(Dataset entries)
####################

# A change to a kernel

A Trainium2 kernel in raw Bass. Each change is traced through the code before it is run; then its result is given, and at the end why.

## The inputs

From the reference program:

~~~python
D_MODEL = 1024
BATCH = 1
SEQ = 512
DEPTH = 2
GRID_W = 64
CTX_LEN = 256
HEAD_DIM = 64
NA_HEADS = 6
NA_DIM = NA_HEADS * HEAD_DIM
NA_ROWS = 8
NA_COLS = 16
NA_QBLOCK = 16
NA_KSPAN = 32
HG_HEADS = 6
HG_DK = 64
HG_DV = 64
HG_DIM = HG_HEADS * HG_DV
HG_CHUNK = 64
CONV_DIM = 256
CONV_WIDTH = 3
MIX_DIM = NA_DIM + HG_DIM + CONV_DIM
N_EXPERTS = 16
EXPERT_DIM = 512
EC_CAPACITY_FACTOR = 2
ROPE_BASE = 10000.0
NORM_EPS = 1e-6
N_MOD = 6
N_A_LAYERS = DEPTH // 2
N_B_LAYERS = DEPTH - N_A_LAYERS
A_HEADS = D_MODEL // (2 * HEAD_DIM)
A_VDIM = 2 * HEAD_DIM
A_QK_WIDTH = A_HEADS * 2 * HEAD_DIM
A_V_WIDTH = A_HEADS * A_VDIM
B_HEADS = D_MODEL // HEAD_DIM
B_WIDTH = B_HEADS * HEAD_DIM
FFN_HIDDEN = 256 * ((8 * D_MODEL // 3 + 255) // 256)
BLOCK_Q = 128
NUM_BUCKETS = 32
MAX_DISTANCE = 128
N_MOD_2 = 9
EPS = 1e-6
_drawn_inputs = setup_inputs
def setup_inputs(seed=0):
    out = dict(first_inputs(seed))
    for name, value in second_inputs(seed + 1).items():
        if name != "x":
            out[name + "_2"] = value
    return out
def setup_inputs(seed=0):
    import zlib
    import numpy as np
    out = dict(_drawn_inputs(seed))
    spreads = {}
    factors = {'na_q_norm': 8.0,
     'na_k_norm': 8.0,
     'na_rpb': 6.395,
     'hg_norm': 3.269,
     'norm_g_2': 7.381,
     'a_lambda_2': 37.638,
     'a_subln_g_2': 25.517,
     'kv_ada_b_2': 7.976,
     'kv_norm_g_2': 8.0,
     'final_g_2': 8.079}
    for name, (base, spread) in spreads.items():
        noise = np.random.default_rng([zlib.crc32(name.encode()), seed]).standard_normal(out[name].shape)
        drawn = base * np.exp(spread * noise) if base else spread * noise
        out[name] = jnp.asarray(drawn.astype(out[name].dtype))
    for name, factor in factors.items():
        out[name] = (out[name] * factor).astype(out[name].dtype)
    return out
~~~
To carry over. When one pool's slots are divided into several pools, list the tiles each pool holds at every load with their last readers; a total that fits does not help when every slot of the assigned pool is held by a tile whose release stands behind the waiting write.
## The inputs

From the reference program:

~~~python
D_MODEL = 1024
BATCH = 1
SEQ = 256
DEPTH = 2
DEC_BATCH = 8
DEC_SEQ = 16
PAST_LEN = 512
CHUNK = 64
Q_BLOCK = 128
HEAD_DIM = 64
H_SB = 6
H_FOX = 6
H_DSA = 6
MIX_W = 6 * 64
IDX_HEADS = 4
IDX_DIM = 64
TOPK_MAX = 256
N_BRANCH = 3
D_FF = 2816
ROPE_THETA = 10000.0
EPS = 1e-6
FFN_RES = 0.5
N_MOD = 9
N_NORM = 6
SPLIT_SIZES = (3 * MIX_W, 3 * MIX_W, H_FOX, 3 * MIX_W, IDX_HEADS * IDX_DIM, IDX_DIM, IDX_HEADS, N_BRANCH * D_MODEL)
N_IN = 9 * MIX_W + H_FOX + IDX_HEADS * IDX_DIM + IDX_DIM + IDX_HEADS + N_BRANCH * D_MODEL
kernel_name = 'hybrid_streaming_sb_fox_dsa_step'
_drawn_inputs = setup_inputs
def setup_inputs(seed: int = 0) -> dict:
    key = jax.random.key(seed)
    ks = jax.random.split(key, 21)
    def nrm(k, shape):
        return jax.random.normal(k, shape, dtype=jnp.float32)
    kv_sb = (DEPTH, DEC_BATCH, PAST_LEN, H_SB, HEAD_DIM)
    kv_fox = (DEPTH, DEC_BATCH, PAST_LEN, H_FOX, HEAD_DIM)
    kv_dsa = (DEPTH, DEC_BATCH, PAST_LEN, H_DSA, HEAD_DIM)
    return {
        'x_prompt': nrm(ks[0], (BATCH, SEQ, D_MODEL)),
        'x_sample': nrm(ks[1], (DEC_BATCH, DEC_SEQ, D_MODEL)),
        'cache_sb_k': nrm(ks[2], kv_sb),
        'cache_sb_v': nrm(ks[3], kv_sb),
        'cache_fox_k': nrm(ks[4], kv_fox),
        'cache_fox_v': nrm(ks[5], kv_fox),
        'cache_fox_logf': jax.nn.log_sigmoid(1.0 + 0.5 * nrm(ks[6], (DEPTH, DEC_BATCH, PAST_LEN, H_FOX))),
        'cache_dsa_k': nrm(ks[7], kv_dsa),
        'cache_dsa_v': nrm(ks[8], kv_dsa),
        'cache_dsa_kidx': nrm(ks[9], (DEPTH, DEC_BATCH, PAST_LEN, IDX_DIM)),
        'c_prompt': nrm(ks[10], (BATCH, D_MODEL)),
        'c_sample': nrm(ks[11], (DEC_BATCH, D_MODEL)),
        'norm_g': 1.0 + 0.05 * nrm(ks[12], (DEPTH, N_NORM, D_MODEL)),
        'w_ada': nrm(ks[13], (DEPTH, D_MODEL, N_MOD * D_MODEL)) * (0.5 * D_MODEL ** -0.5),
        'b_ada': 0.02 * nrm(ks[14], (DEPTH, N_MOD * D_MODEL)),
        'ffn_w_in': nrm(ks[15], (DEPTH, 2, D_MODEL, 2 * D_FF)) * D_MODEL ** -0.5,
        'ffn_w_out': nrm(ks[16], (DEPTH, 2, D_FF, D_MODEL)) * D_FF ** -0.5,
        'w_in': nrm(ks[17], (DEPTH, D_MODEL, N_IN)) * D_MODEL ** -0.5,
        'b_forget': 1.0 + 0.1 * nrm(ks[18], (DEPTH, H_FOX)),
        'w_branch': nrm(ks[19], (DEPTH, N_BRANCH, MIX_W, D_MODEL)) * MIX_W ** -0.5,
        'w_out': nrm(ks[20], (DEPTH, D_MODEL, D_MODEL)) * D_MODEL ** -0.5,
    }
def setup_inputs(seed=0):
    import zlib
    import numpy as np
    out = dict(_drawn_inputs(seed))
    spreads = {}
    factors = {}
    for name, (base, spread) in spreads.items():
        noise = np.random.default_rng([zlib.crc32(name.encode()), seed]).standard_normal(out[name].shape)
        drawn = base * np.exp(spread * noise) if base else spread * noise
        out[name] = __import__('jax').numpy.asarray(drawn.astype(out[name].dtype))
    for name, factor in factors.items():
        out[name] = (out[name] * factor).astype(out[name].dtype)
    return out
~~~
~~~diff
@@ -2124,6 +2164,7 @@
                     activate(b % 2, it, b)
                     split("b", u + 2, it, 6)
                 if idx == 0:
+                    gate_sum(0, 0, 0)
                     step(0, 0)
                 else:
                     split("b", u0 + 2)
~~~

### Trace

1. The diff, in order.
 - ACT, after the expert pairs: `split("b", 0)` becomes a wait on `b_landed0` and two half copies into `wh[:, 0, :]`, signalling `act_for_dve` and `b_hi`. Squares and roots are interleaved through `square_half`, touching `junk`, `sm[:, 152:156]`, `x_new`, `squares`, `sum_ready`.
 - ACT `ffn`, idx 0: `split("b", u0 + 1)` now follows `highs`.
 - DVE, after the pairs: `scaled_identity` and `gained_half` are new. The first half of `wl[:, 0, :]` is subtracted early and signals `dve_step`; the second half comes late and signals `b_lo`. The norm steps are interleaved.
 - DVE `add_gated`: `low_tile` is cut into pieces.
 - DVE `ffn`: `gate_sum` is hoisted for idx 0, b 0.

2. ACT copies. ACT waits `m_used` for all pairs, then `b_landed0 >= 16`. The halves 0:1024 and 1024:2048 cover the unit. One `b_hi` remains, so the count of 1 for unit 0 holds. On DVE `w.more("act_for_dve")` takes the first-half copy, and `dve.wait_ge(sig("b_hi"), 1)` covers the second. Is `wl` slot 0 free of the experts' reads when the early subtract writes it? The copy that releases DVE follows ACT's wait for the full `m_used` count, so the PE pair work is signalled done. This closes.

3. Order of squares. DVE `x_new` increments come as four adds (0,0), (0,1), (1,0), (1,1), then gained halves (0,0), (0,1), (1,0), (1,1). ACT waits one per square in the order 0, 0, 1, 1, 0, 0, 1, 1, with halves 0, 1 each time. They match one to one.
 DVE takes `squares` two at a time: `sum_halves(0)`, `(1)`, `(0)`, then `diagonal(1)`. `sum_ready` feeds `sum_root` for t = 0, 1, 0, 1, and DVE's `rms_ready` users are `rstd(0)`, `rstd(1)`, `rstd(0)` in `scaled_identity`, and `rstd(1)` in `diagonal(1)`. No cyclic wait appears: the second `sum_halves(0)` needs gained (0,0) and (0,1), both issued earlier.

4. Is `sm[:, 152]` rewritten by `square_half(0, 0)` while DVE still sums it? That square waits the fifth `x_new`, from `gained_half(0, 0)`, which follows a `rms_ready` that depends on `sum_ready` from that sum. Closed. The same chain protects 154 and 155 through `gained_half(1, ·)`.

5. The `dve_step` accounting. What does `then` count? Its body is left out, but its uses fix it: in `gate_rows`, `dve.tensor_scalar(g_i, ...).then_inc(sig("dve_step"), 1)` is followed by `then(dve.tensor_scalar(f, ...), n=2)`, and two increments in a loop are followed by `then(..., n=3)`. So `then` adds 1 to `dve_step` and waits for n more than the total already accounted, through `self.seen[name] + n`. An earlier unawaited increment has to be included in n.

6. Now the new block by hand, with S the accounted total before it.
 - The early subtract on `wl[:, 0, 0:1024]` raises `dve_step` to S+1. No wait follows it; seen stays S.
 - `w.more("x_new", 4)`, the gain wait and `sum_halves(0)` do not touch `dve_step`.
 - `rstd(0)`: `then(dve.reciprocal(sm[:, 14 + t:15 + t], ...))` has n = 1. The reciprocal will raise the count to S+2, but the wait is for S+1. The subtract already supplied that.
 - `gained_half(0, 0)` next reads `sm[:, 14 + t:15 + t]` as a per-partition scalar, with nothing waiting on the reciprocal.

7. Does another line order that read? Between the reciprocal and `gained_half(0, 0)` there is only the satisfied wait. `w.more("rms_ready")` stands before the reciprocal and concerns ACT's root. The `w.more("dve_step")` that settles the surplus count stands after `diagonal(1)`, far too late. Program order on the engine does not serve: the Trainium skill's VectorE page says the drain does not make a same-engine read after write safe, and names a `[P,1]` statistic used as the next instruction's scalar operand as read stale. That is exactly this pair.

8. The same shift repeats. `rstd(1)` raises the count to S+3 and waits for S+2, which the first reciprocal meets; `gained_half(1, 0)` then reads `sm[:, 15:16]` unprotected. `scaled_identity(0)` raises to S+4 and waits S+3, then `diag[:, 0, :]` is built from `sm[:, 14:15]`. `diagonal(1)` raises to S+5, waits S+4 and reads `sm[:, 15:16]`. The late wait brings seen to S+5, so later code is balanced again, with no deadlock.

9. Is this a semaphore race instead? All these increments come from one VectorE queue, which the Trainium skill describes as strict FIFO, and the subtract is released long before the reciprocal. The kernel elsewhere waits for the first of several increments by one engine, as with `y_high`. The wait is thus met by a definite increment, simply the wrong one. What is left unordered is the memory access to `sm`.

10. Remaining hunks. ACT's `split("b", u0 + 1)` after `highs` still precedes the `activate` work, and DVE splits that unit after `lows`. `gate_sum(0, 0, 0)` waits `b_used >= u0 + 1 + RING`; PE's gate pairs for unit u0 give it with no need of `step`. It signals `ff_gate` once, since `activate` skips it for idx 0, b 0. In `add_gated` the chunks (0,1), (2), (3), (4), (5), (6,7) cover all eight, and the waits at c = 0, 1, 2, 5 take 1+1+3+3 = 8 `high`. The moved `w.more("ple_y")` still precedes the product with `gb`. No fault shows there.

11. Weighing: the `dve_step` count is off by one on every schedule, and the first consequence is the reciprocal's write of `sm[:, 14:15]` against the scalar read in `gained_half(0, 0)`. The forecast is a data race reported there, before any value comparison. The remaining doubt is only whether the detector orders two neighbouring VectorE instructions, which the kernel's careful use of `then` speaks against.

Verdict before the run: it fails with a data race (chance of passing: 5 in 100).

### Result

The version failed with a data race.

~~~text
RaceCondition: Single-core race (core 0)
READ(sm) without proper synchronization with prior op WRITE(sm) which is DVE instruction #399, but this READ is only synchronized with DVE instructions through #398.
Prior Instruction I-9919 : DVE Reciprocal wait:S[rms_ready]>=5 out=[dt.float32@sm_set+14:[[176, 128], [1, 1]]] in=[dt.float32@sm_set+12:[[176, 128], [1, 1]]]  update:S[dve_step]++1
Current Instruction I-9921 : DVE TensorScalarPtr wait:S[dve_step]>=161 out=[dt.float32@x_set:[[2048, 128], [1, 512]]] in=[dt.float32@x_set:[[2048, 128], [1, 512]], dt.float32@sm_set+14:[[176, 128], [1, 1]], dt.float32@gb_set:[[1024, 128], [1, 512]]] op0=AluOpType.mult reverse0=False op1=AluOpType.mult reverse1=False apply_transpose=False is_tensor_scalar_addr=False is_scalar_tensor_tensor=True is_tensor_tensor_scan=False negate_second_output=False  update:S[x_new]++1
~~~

####################

● Your goal: Taking the entries above, restate exactly those lines that fall between the line with "the gain wait" and the line with "7. Does another", keeping both of those lines too.

● Result of the task:
 - `w.more("x_new", 4)`, the gain wait and `sum_halves(0)` do not touch `dve_step`.
 - `rstd(0)`: `then(dve.reciprocal(sm[:, 14 + t:15 + t], ...))` has n = 1. The reciprocal will raise the count to S+2, but the wait is for S+1. The subtract already supplied that.
 - `gained_half(0, 0)` next reads `sm[:, 14 + t:15 + t]` as a per-partition scalar, with nothing waiting on the reciprocal.

7. Does another line order that read? Between the reciprocal and `gained_half(0, 0)` there is only the satisfied wait. `w.more("rms_ready")` stands before the reciprocal and concerns ACT's root. The `w.more("dve_step")` that settles the surplus count stands after `diagonal(1)`, far too late. Program order on the engine does not serve: the Trainium skill's VectorE page says the drain does not make a same-engine read after write safe, and names a `[P,1]` statistic used as the next instruction's scalar operand as read stale. That is exactly this pair.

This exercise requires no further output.